Task prompt: Which lines of the records below contain the string "about"? Report each of them.

+++ Raw data

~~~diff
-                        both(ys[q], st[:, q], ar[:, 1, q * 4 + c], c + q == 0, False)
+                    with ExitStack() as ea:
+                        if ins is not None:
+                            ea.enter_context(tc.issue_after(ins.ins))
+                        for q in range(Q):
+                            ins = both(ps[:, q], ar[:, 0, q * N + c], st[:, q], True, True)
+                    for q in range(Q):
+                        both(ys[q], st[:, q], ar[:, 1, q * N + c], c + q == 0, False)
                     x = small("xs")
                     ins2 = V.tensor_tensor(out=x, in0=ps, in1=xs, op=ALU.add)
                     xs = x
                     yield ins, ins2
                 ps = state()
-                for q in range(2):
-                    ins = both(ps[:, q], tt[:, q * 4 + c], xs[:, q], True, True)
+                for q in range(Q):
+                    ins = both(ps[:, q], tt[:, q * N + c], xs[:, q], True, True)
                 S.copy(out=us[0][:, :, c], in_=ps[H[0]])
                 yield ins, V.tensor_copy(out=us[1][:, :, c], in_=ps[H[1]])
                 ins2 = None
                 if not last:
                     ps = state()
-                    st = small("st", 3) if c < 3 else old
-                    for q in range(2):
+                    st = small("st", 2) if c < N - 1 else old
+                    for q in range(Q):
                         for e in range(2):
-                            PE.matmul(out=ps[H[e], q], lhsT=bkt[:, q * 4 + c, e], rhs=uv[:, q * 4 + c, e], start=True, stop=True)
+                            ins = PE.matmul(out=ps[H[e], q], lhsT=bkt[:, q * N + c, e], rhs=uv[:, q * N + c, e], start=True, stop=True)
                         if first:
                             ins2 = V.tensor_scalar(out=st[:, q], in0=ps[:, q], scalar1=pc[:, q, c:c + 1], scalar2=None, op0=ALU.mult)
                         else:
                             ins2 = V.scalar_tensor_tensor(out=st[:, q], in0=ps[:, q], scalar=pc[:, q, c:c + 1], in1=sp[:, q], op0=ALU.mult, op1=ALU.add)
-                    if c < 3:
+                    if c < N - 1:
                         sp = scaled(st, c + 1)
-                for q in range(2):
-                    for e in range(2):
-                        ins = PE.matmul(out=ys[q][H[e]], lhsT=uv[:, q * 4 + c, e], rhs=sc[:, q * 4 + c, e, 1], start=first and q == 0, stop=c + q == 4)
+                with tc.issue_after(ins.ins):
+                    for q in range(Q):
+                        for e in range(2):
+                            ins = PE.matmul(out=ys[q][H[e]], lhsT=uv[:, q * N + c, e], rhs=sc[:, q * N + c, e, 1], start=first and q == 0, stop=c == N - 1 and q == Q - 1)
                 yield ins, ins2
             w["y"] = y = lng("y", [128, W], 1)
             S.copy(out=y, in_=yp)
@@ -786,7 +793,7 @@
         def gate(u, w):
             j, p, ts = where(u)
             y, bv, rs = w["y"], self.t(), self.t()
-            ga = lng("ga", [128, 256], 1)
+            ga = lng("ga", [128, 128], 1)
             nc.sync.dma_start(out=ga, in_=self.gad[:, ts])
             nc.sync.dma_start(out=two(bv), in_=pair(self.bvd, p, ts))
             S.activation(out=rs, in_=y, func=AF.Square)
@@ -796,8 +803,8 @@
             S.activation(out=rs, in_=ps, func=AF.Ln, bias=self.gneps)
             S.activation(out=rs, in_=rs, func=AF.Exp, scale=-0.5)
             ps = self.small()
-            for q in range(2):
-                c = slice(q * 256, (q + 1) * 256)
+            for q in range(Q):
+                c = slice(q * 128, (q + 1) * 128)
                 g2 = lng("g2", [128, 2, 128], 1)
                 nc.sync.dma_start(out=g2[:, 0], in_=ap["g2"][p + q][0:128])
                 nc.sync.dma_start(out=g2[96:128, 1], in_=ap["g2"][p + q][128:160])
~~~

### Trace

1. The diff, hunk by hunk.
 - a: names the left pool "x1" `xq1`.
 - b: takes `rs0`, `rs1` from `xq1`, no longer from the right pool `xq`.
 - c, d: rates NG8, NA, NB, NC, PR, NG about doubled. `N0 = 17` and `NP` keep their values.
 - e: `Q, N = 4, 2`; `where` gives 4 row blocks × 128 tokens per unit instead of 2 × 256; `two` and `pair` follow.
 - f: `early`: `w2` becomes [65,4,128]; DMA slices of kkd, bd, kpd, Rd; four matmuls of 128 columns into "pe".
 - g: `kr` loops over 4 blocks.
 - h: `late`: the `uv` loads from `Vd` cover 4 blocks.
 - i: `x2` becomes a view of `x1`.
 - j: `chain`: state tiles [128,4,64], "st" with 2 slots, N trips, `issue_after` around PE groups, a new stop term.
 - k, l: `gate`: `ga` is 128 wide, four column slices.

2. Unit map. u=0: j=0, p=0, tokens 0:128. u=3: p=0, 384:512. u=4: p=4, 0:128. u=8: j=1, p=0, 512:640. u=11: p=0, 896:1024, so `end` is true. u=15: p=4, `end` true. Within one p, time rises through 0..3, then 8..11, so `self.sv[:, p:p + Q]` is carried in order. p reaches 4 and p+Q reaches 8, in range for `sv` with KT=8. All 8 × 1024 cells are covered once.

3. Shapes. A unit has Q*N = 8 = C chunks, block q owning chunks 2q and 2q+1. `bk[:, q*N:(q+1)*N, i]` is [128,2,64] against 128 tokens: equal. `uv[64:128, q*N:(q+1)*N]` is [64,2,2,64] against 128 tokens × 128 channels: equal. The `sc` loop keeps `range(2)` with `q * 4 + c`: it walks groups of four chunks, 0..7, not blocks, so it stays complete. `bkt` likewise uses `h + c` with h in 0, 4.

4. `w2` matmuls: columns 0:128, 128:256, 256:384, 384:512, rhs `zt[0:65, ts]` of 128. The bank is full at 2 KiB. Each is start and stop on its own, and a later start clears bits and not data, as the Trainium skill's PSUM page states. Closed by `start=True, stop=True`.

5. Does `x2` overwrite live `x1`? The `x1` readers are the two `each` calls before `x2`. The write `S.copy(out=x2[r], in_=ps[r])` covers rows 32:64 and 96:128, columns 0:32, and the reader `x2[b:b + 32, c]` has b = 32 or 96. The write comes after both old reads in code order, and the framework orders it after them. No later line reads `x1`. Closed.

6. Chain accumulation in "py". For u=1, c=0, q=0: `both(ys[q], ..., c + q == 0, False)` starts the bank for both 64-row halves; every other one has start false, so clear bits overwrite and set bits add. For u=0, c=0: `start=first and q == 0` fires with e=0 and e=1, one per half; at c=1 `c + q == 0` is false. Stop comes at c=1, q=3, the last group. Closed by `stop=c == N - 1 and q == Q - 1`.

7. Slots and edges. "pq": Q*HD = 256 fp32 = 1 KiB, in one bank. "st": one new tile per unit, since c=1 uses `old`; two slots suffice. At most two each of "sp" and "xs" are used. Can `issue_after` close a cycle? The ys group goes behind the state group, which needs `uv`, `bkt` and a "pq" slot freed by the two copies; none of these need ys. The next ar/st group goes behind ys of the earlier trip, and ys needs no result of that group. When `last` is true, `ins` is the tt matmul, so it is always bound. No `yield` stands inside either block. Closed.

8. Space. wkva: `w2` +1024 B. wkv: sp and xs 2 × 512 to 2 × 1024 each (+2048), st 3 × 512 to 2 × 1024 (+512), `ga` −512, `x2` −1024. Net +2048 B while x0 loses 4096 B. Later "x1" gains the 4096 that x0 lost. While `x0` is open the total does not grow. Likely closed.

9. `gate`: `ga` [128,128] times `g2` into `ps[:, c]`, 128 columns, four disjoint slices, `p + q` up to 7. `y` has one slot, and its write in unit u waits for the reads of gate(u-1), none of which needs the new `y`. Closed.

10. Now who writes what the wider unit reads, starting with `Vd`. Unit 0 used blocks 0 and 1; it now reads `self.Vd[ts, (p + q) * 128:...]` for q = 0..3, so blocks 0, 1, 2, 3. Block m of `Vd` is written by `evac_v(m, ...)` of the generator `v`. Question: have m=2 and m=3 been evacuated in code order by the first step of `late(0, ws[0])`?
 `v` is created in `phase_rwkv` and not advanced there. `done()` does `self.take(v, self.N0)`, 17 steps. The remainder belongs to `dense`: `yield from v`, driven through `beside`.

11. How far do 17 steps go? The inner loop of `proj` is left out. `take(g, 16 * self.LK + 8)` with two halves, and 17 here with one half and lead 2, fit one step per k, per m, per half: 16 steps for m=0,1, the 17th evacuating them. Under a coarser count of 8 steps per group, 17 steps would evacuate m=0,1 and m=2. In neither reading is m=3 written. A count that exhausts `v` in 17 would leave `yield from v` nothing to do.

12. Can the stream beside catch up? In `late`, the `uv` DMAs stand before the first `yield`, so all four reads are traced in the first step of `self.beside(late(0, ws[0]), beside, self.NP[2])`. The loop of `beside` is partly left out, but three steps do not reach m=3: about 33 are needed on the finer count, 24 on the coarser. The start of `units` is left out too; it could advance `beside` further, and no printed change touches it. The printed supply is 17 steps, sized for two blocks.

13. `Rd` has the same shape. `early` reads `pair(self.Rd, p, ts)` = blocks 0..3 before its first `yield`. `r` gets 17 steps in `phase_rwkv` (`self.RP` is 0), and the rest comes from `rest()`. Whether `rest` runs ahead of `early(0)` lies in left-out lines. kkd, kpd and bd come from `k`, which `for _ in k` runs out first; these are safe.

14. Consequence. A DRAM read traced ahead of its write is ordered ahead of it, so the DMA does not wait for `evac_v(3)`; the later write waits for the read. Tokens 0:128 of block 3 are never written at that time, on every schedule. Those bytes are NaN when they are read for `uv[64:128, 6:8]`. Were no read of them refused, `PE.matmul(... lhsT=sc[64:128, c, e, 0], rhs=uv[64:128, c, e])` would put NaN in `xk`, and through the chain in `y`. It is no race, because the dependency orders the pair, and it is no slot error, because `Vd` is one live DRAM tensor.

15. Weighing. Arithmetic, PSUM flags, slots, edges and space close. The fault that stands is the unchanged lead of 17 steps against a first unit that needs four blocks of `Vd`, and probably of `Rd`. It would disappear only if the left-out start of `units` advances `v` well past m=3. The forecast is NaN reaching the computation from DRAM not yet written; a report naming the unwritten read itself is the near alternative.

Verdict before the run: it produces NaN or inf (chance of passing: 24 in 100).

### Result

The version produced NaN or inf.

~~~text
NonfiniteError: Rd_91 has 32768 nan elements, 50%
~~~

++++++
+++ Raw data

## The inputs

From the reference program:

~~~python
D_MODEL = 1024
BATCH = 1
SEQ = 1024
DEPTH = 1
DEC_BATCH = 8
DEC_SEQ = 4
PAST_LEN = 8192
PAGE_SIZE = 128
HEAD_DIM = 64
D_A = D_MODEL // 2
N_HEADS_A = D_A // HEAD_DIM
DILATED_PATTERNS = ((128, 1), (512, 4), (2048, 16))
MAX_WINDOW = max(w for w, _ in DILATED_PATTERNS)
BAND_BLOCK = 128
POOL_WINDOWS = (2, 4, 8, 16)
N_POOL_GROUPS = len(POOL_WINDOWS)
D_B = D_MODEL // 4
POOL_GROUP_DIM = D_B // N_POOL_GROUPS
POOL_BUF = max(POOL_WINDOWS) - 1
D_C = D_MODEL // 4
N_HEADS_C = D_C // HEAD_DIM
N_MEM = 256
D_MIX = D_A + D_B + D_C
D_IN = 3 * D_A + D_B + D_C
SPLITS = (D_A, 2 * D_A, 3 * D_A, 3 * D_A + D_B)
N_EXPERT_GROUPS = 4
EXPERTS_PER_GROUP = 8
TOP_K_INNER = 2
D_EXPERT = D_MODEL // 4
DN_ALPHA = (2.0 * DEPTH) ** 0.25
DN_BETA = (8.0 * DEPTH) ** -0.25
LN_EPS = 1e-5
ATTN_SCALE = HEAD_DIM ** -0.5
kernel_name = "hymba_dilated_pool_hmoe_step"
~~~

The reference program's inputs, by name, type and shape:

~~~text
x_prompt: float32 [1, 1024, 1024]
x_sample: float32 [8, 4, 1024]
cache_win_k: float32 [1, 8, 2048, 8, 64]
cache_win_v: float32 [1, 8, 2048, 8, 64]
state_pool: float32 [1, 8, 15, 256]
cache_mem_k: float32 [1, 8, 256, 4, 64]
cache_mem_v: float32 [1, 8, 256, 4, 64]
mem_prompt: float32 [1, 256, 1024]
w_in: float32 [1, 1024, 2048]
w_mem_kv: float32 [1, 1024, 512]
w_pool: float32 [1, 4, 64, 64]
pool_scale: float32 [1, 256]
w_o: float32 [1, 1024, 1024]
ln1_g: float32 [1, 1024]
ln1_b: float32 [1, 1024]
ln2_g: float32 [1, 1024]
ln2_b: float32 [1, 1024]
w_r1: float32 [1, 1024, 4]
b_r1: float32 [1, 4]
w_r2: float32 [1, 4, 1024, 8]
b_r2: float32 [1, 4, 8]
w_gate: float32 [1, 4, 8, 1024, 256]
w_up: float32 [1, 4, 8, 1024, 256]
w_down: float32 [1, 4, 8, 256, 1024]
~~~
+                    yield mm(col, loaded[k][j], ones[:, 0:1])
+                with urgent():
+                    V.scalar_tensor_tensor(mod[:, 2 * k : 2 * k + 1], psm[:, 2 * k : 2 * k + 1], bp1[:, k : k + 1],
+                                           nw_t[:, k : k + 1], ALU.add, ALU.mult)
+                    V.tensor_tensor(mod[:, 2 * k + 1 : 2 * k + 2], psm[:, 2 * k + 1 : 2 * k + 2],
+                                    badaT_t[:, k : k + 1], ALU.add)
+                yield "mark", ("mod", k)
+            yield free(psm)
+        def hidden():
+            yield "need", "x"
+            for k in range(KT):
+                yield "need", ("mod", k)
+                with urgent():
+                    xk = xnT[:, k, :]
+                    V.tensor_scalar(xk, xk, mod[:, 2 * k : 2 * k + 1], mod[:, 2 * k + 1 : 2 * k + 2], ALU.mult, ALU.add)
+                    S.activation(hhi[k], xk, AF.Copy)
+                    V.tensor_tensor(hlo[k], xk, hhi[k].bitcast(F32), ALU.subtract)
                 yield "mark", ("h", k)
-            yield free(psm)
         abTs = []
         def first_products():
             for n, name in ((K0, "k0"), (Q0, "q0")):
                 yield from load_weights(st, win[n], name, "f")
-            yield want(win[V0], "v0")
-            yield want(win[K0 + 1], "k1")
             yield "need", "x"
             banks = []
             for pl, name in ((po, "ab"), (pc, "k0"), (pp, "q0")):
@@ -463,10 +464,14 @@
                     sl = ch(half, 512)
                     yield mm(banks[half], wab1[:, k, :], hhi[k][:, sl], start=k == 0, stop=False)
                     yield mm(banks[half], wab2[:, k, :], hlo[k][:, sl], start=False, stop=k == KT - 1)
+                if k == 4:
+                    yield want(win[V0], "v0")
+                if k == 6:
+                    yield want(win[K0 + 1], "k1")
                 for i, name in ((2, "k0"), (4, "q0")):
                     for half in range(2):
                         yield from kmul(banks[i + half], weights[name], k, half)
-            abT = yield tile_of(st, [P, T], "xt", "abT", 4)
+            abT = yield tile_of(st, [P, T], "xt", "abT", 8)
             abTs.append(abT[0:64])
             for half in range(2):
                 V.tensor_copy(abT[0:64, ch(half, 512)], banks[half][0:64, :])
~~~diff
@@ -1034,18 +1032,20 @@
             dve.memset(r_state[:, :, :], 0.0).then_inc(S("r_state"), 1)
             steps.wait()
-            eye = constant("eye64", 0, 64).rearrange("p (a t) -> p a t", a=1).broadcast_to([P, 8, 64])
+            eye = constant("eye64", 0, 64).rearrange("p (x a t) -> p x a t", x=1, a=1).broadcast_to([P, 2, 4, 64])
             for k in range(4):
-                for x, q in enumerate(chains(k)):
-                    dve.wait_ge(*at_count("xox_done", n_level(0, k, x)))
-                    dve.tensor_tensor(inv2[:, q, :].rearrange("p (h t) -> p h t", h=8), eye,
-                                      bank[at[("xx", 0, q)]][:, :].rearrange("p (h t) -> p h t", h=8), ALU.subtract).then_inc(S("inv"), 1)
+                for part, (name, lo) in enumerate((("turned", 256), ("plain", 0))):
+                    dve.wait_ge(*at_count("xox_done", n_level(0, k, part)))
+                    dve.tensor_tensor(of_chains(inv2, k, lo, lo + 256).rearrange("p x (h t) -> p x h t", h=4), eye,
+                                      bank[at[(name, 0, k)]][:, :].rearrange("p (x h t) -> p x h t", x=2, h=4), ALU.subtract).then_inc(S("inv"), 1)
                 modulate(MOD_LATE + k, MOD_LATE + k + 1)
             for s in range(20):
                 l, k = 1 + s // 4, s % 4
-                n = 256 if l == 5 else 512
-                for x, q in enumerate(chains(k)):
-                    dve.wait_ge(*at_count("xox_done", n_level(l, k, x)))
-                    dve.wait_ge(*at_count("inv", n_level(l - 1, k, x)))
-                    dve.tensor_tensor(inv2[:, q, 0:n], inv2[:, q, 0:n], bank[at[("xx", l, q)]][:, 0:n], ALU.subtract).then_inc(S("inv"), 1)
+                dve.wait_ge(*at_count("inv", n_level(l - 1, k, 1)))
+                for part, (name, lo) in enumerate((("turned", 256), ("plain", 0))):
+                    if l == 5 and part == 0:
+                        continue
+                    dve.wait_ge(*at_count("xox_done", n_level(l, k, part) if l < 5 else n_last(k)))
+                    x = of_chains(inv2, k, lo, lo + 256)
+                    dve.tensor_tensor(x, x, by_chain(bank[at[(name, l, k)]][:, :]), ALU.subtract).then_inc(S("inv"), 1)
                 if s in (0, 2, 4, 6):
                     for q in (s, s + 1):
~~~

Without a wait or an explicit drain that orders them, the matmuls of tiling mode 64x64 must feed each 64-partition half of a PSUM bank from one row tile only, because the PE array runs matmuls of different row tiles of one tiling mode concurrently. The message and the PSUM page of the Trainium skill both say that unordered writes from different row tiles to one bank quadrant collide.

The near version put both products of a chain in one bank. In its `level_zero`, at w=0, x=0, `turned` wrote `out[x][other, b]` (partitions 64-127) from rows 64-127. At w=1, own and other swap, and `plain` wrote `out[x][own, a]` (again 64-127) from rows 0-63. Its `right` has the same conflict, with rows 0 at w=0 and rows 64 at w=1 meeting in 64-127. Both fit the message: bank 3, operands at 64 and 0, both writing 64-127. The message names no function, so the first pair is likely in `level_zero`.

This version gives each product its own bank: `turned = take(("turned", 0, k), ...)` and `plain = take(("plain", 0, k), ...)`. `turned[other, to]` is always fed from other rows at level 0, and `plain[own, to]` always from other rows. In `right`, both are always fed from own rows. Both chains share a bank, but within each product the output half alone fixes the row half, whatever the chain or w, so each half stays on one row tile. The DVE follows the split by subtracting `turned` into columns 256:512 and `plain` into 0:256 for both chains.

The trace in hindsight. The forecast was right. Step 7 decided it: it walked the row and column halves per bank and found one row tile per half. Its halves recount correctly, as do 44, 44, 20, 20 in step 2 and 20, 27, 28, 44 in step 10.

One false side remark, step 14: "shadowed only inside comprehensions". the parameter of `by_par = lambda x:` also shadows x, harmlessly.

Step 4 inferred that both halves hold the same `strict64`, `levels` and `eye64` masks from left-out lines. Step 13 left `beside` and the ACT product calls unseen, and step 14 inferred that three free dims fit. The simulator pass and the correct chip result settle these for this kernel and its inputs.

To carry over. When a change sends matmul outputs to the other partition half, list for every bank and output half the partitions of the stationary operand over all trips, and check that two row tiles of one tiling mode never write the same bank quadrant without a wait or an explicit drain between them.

++++++

Solved problem:
 - c, d: rates NG8, NA, NB, NC, PR, NG about doubled. `N0 = 17` and `NP` keep their values.
12. Can the stream beside catch up? In `late`, the `uv` DMAs stand before the first `yield`, so all four reads are traced in the first step of `self.beside(late(0, ws[0]), beside, self.NP[2])`. The loop of `beside` is partly left out, but three steps do not reach m=3: about 33 are needed on the finer count, 24 on the coarser. The start of `units` is left out too; it could advance `beside` further, and no printed change touches it. The printed supply is 17 steps, sized for two blocks.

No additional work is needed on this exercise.